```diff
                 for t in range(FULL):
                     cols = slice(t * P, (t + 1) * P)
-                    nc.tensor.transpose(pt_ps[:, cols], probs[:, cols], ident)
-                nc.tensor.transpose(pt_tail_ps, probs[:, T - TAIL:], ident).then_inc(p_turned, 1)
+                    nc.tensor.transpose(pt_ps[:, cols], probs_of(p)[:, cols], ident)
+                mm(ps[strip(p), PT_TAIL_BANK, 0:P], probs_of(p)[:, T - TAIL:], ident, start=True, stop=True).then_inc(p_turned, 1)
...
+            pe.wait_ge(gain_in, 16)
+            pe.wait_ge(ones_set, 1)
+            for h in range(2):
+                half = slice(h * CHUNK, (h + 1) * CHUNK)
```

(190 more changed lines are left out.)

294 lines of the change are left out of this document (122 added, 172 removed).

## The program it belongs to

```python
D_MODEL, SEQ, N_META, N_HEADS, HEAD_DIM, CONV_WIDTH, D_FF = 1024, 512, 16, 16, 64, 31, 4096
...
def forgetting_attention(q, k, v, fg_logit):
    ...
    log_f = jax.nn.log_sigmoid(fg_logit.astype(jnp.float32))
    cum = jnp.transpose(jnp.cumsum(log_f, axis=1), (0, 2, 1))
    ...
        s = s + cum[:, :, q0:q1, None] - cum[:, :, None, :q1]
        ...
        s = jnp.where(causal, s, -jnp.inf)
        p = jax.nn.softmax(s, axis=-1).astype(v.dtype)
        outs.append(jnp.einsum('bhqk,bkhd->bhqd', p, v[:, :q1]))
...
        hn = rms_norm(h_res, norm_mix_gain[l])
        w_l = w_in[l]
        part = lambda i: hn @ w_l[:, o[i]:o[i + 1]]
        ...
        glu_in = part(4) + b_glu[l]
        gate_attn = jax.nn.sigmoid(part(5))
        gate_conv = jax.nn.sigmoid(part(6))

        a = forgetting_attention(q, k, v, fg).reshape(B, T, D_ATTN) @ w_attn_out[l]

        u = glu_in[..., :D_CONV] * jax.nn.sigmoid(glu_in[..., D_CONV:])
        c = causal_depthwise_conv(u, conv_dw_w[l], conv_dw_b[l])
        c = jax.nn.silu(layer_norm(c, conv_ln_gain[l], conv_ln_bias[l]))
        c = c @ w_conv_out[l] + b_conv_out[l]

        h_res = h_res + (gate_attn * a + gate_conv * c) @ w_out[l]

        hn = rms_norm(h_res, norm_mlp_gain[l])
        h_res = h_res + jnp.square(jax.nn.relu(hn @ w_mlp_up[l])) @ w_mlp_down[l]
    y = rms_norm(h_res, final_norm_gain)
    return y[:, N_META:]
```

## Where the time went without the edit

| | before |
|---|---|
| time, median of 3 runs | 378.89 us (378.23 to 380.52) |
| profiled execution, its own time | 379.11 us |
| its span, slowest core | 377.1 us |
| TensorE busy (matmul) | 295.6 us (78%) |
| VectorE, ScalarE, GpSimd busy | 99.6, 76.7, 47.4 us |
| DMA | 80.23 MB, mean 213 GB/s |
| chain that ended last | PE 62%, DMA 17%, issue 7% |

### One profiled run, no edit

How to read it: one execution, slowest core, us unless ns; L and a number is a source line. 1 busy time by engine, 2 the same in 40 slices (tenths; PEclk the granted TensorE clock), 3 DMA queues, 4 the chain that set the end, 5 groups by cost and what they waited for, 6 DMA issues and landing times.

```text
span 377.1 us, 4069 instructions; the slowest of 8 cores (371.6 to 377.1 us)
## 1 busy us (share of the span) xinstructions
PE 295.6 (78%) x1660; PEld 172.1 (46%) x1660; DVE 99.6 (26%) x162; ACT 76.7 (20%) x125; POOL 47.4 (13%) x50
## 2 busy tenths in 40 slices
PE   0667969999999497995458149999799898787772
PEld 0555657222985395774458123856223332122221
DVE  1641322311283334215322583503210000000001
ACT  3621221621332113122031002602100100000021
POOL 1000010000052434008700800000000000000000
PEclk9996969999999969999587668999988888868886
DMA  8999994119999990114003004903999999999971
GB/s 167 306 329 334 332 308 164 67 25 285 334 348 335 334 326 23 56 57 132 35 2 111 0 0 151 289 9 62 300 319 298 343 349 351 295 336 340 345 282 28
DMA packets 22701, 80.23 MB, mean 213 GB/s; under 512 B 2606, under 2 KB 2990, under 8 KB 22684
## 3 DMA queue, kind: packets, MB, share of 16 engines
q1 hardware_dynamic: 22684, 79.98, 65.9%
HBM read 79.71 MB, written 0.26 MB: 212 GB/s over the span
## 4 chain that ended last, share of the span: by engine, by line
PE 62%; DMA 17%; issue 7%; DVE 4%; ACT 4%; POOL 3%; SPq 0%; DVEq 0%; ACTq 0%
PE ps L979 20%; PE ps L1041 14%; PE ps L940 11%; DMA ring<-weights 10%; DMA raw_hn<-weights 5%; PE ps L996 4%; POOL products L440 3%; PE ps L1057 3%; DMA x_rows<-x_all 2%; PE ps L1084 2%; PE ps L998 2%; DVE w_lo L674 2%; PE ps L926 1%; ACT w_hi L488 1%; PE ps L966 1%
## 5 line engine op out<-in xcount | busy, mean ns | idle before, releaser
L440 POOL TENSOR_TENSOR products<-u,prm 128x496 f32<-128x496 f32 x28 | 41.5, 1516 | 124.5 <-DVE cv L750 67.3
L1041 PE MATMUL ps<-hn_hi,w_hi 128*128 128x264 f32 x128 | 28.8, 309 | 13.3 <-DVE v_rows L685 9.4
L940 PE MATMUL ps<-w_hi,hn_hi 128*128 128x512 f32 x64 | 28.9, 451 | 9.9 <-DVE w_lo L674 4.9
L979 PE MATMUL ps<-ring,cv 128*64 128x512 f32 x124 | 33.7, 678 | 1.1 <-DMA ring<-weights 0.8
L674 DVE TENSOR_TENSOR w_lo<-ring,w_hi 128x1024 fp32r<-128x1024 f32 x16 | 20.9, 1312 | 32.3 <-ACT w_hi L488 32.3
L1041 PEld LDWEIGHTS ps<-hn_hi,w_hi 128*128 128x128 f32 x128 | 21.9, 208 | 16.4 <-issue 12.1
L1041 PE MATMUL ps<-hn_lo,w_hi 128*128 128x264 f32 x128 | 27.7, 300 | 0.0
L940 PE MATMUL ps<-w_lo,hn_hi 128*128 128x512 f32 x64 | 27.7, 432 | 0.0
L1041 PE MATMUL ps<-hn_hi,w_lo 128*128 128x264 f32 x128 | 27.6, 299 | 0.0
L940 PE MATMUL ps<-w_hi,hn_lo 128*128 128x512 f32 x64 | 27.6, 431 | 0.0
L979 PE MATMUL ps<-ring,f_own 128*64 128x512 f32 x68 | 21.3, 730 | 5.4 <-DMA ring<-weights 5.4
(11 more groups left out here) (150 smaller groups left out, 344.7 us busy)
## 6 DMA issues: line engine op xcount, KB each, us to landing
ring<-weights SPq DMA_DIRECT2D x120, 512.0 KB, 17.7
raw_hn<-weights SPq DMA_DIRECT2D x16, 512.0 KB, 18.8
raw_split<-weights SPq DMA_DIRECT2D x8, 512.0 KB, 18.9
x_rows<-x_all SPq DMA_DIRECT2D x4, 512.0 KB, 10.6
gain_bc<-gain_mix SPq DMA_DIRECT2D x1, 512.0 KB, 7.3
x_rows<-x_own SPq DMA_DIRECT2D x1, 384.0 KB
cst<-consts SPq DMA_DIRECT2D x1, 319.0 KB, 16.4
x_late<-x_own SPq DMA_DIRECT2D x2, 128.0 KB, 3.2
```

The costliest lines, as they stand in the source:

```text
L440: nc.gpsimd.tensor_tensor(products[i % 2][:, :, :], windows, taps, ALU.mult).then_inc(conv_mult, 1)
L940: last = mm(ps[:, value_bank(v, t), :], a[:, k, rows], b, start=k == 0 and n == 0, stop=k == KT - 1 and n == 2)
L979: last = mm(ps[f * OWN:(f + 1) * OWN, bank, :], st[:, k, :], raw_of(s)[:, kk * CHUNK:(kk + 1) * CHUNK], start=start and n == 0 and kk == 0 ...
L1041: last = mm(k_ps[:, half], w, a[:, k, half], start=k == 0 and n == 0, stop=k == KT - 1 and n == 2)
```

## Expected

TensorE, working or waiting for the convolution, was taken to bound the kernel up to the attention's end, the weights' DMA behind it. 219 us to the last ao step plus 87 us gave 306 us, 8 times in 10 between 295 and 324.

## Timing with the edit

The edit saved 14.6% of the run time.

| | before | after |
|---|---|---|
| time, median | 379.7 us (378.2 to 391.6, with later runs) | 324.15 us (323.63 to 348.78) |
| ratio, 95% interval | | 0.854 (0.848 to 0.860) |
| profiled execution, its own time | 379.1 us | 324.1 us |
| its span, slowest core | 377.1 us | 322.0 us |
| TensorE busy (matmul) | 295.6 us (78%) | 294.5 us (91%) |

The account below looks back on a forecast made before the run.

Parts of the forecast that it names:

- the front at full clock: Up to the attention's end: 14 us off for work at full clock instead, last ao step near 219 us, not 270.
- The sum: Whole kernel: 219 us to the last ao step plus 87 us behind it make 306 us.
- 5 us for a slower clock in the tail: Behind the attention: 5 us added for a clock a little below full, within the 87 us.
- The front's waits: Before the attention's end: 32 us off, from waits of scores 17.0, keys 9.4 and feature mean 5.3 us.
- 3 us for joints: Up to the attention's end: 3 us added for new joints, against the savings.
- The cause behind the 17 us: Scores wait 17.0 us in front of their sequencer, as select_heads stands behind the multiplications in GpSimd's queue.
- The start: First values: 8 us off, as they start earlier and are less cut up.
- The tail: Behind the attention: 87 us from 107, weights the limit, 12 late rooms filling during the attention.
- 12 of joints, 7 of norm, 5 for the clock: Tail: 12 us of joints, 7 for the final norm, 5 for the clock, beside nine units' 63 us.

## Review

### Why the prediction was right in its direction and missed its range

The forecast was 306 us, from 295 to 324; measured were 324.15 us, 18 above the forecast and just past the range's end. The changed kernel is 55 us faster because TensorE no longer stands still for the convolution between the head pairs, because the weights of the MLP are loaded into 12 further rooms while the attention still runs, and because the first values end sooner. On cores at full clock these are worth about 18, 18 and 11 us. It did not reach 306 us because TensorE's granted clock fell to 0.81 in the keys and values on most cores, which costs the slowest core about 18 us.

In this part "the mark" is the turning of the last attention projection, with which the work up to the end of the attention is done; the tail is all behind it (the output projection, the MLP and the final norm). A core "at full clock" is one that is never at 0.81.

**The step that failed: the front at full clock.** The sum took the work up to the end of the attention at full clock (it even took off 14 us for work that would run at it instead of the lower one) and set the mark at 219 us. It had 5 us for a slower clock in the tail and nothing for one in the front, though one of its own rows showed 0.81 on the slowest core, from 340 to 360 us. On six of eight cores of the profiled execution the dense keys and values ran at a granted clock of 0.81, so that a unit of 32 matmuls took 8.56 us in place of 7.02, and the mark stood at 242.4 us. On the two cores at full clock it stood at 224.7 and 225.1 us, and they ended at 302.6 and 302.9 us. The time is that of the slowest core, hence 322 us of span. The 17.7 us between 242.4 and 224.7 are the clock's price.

______________________________

*Exercise goal*: Every line above that includes the word "span" should be listed.

*Task solution*:
| its span, slowest core | 377.1 us |
span 377.1 us, 4069 instructions; the slowest of 8 cores (371.6 to 377.1 us)
## 1 busy us (share of the span) xinstructions
HBM read 79.71 MB, written 0.26 MB: 212 GB/s over the span
## 4 chain that ended last, share of the span: by engine, by line
| its span, slowest core | 377.1 us | 322.0 us |
**The step that failed: the front at full clock.** The sum took the work up to the end of the attention at full clock (it even took off 14 us for work that would run at it instead of the lower one) and set the mark at 219 us. It had 5 us for a slower clock in the tail and nothing for one in the front, though one of its own rows showed 0.81 on the slowest core, from 340 to 360 us. On six of eight cores of the profiled execution the dense keys and values ran at a granted clock of 0.81, so that a unit of 32 matmuls took 8.56 us in place of 7.02, and the mark stood at 242.4 us. On the two cores at full clock it stood at 224.7 and 225.1 us, and they ended at 302.6 and 302.9 us. The time is that of the slowest core, hence 322 us of span. The 17.7 us between 242.4 and 224.7 are the clock's price.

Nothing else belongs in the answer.